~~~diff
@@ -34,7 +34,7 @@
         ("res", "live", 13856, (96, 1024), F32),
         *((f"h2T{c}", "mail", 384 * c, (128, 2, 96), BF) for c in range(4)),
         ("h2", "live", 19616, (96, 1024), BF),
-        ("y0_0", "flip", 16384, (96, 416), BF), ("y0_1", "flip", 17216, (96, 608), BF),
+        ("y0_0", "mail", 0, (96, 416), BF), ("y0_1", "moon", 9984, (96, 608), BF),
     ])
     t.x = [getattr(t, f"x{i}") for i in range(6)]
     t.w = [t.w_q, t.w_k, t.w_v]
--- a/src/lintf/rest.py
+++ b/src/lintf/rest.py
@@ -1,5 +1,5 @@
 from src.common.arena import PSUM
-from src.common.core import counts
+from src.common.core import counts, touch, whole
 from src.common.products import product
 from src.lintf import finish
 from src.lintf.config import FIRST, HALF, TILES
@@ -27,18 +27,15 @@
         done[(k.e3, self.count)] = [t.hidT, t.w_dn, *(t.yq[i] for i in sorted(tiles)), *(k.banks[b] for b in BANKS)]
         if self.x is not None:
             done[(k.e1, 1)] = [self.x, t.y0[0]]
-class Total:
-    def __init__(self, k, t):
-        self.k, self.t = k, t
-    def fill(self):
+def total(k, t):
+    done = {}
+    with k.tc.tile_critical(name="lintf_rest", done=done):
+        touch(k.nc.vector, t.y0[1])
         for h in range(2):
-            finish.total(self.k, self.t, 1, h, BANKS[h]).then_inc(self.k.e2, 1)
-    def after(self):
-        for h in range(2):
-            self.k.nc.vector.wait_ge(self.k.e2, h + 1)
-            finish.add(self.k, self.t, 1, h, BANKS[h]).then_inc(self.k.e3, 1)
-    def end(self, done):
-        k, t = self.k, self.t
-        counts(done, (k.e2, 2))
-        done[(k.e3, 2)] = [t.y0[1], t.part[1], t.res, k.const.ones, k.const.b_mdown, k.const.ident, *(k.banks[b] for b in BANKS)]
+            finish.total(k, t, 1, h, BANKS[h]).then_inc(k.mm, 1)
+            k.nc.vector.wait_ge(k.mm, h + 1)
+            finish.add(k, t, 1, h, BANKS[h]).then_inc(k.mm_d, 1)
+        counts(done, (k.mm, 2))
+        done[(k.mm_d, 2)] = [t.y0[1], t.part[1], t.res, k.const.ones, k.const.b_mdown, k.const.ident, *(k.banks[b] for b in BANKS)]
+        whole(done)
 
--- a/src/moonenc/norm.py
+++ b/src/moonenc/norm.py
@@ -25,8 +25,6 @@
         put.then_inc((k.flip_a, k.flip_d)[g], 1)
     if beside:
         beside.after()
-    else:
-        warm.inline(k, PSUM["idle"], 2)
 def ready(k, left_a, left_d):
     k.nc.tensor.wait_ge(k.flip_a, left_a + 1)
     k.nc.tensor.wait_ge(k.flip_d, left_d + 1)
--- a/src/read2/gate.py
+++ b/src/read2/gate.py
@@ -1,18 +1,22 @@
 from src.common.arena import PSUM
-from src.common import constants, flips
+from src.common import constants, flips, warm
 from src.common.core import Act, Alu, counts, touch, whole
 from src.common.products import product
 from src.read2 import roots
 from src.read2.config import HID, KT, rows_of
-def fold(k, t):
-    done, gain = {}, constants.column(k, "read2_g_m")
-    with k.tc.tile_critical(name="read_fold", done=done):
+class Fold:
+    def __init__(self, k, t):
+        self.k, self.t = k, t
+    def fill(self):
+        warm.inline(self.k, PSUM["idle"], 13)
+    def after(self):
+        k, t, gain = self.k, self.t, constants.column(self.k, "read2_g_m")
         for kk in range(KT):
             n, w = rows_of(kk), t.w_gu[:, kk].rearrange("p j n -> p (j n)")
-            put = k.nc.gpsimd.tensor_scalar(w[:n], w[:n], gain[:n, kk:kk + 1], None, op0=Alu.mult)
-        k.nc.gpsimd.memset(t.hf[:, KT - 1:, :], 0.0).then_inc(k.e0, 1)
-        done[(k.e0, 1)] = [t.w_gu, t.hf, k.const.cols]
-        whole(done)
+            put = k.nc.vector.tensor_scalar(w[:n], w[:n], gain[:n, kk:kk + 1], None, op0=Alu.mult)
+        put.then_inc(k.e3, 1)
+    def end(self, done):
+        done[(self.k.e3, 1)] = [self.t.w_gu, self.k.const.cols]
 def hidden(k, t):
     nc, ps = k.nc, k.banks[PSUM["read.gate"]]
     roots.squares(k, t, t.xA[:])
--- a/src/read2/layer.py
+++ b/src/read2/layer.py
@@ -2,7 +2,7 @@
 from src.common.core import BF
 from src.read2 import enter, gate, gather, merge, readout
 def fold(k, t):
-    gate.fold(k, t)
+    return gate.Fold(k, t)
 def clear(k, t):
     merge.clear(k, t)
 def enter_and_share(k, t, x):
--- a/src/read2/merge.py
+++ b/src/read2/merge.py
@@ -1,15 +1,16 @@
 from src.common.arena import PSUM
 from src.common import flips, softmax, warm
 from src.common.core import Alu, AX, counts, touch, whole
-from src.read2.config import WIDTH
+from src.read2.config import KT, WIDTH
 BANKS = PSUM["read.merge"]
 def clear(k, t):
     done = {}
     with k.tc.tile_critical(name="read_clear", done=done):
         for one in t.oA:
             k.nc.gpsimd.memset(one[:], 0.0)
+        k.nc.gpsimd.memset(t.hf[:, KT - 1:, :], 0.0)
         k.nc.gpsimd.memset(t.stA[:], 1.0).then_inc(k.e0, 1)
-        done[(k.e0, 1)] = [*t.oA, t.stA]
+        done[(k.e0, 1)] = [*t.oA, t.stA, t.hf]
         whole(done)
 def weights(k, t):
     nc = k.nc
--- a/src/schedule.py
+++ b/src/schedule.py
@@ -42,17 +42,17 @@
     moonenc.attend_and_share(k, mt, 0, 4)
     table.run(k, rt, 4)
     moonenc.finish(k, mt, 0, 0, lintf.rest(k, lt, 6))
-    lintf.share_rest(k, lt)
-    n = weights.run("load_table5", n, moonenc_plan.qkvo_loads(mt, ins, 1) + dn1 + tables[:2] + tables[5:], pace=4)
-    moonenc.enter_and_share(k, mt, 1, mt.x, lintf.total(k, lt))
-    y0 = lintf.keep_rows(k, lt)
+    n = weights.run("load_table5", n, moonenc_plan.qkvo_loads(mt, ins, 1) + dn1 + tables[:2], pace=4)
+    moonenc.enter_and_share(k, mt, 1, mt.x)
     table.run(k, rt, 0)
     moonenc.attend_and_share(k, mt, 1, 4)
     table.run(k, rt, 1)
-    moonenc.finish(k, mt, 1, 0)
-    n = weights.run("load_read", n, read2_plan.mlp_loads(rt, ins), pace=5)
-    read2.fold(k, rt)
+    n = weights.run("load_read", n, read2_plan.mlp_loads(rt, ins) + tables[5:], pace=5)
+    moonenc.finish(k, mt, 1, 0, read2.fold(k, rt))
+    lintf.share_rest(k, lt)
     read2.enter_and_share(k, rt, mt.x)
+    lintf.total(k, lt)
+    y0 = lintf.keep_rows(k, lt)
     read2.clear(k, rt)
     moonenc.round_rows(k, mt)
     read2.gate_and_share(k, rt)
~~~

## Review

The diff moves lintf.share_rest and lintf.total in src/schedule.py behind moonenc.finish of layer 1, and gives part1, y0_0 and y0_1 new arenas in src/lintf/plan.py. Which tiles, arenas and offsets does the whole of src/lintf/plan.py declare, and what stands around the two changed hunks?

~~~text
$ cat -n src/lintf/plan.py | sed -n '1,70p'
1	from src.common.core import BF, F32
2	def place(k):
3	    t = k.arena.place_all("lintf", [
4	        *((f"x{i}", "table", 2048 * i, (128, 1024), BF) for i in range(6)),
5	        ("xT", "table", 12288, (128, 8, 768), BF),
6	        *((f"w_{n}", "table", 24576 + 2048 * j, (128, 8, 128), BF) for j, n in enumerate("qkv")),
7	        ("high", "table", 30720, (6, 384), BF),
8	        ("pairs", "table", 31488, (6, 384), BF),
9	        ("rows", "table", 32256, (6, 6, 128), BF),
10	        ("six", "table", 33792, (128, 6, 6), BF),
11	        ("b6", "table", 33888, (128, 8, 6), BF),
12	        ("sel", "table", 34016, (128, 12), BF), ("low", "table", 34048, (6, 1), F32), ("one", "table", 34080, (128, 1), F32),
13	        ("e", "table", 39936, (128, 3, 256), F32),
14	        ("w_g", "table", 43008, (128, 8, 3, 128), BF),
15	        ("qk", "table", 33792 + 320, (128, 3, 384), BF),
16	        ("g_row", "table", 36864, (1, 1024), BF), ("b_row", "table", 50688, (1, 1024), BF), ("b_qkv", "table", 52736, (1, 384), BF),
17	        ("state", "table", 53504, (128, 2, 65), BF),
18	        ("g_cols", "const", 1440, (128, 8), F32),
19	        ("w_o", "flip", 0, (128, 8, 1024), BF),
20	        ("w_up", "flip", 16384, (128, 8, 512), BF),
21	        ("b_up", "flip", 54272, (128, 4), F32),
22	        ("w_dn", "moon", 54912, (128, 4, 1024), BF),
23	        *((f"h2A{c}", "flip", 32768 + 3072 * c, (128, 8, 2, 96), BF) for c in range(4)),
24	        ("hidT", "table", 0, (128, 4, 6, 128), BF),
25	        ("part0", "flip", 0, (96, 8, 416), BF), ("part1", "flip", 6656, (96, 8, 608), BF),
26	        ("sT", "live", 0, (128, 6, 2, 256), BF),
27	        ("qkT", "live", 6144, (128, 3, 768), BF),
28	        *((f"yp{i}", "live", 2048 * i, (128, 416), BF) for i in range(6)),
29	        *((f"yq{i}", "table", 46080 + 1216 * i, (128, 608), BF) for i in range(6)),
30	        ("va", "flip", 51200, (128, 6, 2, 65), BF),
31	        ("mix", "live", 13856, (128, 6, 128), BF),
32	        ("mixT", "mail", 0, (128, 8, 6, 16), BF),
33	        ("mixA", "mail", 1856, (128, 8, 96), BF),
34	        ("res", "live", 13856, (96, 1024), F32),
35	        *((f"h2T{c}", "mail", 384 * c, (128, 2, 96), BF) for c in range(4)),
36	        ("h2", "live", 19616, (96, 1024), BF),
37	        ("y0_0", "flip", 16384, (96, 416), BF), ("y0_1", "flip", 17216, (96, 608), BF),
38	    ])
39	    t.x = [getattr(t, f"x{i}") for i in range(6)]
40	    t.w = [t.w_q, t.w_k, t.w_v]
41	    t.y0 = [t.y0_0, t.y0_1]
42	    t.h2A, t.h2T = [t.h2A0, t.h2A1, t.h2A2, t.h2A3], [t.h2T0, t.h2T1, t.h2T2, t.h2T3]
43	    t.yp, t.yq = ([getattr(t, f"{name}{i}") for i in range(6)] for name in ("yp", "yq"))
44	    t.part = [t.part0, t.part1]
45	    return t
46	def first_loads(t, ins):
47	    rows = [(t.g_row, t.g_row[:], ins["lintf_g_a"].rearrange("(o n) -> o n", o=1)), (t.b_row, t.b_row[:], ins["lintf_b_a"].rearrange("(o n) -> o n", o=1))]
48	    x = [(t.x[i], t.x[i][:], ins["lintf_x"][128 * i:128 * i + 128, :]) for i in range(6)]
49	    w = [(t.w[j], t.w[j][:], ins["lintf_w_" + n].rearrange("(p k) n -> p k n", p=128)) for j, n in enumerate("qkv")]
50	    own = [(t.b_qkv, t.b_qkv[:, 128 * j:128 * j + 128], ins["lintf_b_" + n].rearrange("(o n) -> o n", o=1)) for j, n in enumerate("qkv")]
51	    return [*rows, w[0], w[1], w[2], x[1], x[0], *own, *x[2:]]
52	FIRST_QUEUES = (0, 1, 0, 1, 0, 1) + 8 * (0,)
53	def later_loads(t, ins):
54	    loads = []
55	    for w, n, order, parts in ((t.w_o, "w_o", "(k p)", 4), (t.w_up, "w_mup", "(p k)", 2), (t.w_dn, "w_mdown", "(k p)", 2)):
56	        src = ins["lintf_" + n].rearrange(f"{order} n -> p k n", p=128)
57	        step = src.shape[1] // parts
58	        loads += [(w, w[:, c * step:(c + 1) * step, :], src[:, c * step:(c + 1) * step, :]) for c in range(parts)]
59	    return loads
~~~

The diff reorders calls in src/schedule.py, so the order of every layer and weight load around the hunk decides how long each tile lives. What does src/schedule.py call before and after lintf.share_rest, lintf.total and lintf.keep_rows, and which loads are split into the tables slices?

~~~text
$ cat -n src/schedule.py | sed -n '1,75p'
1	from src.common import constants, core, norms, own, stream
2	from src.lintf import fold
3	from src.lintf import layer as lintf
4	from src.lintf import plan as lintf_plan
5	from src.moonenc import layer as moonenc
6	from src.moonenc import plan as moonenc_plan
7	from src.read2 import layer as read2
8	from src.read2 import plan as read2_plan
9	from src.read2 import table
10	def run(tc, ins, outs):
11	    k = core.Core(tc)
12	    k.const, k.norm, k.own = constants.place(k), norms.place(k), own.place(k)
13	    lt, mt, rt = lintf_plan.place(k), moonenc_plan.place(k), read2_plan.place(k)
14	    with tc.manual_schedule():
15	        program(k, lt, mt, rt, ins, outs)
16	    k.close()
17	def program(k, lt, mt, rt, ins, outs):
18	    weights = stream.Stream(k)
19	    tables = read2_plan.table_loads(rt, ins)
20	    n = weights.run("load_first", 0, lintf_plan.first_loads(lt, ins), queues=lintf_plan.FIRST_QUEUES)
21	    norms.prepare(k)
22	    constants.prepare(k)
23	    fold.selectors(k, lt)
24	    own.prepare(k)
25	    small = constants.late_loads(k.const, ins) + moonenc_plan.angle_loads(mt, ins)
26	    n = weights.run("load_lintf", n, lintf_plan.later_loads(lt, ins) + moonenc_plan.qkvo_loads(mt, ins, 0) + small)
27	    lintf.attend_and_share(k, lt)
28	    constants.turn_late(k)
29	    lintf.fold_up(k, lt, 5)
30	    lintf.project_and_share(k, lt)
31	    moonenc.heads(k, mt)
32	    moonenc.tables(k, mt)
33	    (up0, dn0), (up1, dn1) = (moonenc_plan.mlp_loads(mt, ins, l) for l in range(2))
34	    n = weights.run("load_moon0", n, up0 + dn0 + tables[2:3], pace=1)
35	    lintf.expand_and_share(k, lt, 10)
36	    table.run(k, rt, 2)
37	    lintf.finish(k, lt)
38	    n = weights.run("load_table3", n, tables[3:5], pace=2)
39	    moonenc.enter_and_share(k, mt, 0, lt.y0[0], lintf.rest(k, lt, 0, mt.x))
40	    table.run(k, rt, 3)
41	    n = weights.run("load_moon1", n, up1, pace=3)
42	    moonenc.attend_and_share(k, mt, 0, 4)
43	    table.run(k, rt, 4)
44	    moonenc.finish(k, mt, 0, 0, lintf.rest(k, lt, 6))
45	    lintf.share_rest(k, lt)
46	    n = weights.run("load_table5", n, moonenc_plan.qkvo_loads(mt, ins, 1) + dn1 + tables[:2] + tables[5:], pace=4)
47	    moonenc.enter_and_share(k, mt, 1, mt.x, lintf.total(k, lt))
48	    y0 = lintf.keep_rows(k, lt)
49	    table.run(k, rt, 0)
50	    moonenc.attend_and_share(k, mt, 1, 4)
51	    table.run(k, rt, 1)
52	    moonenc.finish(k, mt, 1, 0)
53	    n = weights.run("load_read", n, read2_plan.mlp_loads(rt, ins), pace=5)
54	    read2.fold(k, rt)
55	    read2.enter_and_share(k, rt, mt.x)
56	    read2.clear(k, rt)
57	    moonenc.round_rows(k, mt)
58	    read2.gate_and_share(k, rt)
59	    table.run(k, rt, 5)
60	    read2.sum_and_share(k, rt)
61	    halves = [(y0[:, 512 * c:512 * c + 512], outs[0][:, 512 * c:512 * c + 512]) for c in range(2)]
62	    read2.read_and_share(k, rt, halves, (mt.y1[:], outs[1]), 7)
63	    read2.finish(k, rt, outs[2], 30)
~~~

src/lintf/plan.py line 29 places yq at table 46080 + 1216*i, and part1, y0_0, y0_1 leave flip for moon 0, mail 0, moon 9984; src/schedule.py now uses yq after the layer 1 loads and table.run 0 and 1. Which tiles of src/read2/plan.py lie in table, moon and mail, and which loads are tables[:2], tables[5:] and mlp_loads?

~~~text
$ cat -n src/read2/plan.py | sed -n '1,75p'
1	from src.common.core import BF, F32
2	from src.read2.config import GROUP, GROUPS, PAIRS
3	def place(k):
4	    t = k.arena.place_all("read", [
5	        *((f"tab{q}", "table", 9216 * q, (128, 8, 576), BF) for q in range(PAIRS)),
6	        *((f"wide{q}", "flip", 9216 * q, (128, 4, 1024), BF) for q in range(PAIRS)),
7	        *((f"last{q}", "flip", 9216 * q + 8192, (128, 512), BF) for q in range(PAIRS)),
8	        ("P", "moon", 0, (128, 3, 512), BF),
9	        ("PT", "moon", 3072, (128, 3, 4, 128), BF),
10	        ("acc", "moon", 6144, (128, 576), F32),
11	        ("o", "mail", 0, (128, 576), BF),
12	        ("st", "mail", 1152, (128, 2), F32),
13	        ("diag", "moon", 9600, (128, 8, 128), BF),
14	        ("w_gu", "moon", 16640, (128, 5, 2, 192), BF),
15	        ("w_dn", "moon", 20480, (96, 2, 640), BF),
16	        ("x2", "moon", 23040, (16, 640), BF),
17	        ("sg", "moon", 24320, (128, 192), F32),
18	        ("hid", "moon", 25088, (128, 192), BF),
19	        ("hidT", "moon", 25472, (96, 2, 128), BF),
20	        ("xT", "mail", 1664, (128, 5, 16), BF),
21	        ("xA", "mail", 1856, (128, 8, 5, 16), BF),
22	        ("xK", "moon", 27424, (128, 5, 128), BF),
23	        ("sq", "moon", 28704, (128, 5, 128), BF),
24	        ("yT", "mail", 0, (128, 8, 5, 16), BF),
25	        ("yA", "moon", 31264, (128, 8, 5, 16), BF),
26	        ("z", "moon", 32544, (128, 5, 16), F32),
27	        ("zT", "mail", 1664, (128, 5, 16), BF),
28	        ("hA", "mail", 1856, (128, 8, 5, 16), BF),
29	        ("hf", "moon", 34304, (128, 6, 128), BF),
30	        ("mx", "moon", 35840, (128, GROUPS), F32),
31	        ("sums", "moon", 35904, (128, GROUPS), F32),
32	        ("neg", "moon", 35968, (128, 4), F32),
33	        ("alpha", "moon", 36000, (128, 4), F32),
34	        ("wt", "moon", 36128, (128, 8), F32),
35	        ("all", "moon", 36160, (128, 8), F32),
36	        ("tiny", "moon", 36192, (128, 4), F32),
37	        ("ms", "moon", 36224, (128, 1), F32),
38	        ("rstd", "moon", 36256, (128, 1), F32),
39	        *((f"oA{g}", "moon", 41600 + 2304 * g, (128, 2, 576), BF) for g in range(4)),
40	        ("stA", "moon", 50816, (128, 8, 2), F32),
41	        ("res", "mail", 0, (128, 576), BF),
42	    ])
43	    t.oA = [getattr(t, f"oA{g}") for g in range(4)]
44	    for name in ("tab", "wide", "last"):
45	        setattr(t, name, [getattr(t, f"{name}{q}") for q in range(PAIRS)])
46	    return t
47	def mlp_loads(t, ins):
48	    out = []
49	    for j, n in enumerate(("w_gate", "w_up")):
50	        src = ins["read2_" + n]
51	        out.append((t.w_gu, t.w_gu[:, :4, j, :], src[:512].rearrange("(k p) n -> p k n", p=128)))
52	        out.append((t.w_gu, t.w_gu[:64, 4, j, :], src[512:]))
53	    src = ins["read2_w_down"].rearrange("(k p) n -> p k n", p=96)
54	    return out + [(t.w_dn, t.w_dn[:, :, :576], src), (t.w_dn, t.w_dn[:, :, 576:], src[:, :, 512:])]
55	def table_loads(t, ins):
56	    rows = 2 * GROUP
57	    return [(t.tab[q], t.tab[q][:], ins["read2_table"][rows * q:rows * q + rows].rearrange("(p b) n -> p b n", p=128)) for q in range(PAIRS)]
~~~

*****

What the exercise asks →
Pull out every line holding "WIDTH" from the records above, and copy it.

Answer below →
-from src.read2.config import WIDTH
+from src.read2.config import KT, WIDTH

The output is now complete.